*** PROVIDED RECORDS ***
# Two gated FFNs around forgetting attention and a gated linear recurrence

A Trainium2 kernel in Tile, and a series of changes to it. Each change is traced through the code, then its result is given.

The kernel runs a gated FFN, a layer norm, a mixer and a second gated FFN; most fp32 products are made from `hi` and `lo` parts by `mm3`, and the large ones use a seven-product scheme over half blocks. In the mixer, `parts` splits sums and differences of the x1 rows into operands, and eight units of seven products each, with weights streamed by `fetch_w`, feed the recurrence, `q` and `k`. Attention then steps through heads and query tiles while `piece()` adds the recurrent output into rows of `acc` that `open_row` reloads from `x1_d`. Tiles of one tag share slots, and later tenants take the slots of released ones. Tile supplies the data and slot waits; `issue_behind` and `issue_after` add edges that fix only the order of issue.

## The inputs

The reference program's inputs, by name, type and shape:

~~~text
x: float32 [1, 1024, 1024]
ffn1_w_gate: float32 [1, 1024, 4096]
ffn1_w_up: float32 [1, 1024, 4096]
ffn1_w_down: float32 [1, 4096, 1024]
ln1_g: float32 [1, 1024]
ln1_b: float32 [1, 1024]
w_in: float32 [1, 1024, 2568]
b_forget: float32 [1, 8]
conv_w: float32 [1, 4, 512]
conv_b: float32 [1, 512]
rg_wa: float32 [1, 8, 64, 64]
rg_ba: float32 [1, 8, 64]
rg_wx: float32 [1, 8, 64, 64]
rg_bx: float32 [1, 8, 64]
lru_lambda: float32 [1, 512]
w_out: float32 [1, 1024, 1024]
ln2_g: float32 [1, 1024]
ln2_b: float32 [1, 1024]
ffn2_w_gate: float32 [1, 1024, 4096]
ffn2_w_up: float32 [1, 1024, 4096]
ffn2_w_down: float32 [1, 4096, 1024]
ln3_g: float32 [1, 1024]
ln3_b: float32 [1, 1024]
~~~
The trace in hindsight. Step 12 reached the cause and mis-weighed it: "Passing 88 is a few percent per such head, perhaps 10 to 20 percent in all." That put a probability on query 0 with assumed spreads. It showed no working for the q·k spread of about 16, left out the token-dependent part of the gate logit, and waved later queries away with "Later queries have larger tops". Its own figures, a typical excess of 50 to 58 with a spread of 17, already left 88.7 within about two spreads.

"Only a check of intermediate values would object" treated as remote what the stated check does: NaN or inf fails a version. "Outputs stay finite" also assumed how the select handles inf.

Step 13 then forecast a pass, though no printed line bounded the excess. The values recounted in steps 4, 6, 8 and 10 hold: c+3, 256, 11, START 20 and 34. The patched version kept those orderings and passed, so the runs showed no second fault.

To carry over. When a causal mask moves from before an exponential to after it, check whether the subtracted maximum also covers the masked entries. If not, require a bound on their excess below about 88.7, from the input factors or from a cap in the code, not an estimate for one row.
***
Return every line holding the word "check" from the records.

"Only a check of intermediate values would object" treated as remote what the stated check does: NaN or inf fails a version. "Outputs stay finite" also assumed how the select handles inf.
To carry over. When a causal mask moves from before an exponential to after it, check whether the subtracted maximum also covers the masked entries. If not, require a bound on their excess below about 88.7, from the input factors or from a cap in the code, not an estimate for one row.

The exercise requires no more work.